[Task directions]
Pull out of the data below the stretch of lines bounded by the one containing "a trace-time test." and the one containing "- Chunk 2's", both bounds included, unchanged.

(Dataset items)
_ _ _
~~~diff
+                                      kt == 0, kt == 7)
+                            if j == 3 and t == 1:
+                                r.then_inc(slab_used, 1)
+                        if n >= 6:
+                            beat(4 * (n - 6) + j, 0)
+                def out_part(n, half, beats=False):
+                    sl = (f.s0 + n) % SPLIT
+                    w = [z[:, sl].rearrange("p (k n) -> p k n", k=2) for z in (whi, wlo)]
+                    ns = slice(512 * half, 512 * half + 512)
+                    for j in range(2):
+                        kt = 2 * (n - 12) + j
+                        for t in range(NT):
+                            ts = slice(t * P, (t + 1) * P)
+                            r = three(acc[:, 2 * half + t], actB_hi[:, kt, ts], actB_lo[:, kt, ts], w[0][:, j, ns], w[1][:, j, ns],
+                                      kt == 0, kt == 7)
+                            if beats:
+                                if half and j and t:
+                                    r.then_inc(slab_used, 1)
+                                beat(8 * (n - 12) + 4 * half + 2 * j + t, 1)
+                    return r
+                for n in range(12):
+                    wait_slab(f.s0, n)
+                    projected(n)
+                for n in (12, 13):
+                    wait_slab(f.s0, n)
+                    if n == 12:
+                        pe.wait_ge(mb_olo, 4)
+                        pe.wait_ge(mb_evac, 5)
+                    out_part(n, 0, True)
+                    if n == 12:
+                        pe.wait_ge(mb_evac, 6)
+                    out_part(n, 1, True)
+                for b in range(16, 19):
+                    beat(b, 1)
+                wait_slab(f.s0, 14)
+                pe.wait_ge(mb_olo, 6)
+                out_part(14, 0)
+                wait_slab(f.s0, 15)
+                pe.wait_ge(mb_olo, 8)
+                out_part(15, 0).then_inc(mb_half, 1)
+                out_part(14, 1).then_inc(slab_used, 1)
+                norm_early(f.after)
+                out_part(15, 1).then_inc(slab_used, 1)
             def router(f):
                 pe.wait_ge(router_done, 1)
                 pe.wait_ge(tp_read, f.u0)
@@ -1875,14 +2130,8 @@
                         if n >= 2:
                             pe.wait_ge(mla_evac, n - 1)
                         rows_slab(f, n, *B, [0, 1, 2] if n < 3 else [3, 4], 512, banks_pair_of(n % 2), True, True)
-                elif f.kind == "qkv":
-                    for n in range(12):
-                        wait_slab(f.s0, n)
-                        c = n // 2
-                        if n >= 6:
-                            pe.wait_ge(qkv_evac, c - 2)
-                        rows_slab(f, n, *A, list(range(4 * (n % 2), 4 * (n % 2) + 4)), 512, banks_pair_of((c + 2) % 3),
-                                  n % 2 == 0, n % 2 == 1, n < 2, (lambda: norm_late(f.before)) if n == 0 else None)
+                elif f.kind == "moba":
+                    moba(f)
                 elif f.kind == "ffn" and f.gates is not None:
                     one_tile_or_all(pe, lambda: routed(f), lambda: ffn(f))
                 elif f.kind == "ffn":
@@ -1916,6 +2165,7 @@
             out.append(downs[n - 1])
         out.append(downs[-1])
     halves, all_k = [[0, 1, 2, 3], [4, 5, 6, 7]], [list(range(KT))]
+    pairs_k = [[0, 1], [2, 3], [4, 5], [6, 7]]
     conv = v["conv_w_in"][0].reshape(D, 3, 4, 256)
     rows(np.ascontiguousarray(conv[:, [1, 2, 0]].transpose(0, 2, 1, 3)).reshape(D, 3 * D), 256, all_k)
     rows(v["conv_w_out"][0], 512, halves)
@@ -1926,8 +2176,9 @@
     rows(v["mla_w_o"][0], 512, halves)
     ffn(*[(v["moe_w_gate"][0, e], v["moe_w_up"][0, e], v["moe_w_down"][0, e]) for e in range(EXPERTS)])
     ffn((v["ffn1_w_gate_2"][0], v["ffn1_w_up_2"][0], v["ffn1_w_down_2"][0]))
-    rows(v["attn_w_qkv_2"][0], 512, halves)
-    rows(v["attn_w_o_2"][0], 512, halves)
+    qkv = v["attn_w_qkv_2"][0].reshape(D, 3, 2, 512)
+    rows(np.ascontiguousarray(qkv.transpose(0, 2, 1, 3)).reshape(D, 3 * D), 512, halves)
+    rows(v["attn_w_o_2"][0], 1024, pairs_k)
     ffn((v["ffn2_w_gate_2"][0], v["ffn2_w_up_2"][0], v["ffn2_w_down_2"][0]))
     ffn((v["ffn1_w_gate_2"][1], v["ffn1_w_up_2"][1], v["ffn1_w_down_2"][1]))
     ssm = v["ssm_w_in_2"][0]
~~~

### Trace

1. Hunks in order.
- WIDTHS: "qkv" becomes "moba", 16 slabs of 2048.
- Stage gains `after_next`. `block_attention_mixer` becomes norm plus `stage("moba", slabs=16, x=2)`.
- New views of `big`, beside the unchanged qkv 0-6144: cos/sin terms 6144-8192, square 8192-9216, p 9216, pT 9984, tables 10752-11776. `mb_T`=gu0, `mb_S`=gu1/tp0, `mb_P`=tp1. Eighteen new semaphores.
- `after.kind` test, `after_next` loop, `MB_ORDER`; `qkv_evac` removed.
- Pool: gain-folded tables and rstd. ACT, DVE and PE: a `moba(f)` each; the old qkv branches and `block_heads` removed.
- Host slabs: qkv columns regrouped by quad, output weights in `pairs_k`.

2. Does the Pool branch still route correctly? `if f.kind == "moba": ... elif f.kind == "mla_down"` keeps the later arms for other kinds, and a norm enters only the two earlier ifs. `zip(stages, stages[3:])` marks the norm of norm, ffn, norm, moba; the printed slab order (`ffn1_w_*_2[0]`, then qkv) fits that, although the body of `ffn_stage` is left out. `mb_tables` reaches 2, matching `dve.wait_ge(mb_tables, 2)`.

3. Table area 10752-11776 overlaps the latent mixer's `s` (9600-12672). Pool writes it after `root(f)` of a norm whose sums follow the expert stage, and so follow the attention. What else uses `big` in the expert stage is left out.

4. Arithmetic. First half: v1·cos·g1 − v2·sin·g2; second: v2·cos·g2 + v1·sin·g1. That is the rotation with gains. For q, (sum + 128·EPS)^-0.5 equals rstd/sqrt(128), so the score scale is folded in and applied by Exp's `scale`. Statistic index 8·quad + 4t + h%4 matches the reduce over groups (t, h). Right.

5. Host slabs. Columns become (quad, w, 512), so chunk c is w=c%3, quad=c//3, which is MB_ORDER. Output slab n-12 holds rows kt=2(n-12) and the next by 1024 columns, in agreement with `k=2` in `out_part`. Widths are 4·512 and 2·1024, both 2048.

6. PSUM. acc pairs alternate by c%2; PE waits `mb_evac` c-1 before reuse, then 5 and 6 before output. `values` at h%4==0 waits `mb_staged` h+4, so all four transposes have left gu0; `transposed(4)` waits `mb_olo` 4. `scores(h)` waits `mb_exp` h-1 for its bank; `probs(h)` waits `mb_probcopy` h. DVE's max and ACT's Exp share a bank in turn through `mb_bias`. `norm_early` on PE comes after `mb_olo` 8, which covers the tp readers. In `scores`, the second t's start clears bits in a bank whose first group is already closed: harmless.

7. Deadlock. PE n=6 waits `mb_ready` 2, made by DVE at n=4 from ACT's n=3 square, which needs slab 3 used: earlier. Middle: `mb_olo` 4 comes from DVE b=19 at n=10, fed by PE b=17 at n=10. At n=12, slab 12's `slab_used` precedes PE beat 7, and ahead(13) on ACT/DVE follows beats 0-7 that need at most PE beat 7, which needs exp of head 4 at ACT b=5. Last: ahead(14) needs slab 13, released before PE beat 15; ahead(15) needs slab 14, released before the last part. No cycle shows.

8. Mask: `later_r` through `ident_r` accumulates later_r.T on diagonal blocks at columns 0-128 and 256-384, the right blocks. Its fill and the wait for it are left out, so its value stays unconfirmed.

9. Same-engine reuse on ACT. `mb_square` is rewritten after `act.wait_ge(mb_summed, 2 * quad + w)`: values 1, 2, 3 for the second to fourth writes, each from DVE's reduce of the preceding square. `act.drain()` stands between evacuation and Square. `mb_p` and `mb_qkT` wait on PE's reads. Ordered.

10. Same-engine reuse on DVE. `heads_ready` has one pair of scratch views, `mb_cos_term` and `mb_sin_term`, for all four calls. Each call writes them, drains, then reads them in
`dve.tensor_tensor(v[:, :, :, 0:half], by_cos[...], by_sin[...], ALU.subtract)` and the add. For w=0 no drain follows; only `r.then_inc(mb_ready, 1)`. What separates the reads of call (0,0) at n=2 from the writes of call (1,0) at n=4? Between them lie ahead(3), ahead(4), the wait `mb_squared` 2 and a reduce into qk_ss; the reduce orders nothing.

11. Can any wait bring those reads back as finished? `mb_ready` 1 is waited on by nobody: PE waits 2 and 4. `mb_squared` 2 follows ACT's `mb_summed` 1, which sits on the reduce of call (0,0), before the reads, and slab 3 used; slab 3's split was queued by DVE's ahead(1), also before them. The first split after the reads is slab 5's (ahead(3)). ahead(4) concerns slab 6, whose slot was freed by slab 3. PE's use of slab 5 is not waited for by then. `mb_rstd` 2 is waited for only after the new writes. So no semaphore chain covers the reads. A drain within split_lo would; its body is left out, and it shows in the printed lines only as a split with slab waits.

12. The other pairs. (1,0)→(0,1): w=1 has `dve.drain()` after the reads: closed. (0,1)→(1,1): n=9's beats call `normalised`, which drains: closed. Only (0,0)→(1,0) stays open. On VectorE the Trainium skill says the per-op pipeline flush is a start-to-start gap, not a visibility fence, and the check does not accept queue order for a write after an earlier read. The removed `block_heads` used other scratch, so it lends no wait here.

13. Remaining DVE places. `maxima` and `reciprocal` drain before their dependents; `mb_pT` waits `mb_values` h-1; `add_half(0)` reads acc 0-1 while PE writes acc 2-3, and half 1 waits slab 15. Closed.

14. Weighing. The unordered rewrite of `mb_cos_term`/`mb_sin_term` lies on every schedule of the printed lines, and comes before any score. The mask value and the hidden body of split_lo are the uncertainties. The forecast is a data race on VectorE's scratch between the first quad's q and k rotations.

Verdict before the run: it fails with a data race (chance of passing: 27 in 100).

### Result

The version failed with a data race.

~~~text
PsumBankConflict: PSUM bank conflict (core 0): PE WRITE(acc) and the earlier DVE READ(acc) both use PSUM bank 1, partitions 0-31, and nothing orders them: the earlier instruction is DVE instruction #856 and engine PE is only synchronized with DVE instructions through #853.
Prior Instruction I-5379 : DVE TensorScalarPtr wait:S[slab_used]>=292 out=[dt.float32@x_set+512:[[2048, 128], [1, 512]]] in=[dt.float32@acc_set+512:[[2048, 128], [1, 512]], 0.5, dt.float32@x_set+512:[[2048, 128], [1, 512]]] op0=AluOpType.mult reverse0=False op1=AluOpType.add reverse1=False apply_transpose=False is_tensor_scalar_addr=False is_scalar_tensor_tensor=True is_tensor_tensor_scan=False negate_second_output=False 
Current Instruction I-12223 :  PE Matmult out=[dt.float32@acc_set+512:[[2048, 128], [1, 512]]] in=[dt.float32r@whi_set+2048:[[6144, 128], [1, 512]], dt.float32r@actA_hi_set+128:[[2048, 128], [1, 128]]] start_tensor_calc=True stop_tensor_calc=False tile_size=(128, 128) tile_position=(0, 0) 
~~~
_ _ _
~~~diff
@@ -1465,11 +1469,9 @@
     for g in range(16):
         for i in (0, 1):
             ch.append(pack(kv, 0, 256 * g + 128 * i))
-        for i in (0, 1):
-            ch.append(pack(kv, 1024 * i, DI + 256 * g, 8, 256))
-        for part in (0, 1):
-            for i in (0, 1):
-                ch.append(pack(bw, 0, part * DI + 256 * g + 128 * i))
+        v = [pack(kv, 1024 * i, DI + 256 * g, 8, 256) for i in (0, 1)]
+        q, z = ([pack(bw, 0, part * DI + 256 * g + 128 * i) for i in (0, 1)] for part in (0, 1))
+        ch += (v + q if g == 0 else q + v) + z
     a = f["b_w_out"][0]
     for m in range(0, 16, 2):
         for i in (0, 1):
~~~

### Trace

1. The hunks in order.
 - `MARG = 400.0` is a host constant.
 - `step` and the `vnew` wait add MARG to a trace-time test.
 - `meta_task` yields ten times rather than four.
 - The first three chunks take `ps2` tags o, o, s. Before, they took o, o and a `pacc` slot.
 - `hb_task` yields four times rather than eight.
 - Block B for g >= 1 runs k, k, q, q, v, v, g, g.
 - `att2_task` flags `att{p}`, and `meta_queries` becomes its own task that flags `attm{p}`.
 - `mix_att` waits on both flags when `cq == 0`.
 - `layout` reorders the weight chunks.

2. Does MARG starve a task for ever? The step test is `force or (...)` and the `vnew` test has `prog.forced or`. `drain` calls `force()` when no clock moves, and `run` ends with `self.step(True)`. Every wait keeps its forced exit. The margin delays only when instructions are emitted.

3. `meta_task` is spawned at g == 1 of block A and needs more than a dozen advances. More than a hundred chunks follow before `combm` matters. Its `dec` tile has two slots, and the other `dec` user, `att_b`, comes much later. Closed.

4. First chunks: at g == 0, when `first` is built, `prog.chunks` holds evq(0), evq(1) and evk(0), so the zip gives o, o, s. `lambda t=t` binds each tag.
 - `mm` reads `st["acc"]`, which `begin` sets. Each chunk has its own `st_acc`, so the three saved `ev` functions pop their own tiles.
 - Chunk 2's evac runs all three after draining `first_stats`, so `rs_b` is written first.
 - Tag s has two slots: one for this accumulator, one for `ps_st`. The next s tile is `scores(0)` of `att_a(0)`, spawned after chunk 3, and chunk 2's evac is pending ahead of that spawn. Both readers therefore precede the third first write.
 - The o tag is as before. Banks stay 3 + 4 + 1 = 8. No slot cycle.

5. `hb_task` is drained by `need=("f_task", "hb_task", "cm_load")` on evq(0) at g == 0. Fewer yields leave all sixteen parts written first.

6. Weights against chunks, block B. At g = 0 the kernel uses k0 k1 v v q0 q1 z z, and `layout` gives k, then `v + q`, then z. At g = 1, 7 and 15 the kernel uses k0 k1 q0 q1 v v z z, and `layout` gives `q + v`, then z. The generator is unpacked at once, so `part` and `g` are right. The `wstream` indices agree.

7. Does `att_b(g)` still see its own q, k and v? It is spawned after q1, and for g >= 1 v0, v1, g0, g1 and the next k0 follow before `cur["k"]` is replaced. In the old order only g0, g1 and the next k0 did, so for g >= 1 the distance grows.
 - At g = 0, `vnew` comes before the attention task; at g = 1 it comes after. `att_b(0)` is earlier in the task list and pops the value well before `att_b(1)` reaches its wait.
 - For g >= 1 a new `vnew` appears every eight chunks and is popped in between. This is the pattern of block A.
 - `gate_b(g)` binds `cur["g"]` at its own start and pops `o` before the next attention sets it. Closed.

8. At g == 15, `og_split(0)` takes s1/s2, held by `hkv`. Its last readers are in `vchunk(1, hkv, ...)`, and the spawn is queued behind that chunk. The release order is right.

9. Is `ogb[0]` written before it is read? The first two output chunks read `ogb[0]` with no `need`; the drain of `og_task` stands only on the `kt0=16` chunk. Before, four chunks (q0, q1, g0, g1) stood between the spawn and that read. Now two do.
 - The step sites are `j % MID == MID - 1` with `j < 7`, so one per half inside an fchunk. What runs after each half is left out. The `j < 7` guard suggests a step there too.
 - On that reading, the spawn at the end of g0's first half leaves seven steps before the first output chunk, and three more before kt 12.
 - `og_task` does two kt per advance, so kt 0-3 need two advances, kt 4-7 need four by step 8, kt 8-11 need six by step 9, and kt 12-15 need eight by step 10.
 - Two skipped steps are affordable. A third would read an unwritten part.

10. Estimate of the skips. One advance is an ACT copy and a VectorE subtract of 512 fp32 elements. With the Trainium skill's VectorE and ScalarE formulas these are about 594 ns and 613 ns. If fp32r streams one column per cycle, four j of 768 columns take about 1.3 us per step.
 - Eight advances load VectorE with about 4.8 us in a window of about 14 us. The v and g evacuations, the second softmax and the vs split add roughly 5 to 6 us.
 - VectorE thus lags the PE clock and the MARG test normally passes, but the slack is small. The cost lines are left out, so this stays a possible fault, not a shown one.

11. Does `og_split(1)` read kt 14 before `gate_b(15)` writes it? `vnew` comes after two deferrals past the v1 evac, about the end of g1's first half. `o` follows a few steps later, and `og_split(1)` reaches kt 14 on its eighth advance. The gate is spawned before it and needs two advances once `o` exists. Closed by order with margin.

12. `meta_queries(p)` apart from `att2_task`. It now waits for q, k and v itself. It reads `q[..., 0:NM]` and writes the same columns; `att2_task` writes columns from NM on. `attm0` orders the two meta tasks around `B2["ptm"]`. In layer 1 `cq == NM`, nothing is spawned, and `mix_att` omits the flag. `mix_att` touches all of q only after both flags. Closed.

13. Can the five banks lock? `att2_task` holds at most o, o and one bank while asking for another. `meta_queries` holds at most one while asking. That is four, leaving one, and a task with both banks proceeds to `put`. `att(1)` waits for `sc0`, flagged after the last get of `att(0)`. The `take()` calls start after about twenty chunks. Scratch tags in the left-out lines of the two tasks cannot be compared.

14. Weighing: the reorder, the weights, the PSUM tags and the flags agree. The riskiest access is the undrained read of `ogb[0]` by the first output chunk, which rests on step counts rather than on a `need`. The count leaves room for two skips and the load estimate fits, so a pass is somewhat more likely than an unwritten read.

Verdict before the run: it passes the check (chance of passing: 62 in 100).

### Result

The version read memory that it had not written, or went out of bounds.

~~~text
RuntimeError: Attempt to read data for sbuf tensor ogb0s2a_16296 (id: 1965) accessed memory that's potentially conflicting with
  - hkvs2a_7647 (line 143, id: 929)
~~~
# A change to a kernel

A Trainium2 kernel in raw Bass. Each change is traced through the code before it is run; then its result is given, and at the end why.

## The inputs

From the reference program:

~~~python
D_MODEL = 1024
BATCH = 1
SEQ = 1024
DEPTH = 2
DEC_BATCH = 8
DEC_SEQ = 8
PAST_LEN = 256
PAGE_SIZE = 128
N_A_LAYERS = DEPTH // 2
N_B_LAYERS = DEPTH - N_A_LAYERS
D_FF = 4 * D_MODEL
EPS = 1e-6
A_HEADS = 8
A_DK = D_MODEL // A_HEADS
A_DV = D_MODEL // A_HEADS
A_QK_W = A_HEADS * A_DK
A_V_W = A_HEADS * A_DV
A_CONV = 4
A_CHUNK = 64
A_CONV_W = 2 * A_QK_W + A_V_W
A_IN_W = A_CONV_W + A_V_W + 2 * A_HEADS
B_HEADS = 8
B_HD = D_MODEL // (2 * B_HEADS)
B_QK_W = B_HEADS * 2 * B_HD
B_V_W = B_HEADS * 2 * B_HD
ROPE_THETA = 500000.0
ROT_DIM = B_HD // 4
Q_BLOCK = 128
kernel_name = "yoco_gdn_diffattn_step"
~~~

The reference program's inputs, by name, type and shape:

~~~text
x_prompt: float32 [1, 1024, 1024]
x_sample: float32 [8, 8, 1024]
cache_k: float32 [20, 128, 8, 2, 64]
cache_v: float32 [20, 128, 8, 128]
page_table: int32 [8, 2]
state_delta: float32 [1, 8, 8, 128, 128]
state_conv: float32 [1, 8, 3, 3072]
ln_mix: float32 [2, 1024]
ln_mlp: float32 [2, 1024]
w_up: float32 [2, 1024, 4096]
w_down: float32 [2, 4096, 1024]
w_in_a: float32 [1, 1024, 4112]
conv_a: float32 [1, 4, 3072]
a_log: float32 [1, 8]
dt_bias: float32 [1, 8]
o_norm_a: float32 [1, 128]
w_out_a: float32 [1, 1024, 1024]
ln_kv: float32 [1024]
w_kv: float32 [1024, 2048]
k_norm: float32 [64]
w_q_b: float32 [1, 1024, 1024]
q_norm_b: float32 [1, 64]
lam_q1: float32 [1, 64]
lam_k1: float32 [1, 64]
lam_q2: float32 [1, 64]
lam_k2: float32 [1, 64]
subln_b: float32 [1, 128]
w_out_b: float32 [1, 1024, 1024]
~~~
_ _ _
[Exercise output]
 - `step` and the `vnew` wait add MARG to a trace-time test.
 - `meta_task` yields ten times rather than four.
 - The first three chunks take `ps2` tags o, o, s. Before, they took o, o and a `pacc` slot.
 - `hb_task` yields four times rather than eight.
 - Block B for g >= 1 runs k, k, q, q, v, v, g, g.
 - `att2_task` flags `att{p}`, and `meta_queries` becomes its own task that flags `attm{p}`.
 - `mix_att` waits on both flags when `cq == 0`.
 - `layout` reorders the weight chunks.

2. Does MARG starve a task for ever? The step test is `force or (...)` and the `vnew` test has `prog.forced or`. `drain` calls `force()` when no clock moves, and `run` ends with `self.step(True)`. Every wait keeps its forced exit. The margin delays only when instructions are emitted.

3. `meta_task` is spawned at g == 1 of block A and needs more than a dozen advances. More than a hundred chunks follow before `combm` matters. Its `dec` tile has two slots, and the other `dec` user, `att_b`, comes much later. Closed.

4. First chunks: at g == 0, when `first` is built, `prog.chunks` holds evq(0), evq(1) and evk(0), so the zip gives o, o, s. `lambda t=t` binds each tag.
 - `mm` reads `st["acc"]`, which `begin` sets. Each chunk has its own `st_acc`, so the three saved `ev` functions pop their own tiles.
 - Chunk 2's evac runs all three after draining `first_stats`, so `rs_b` is written first.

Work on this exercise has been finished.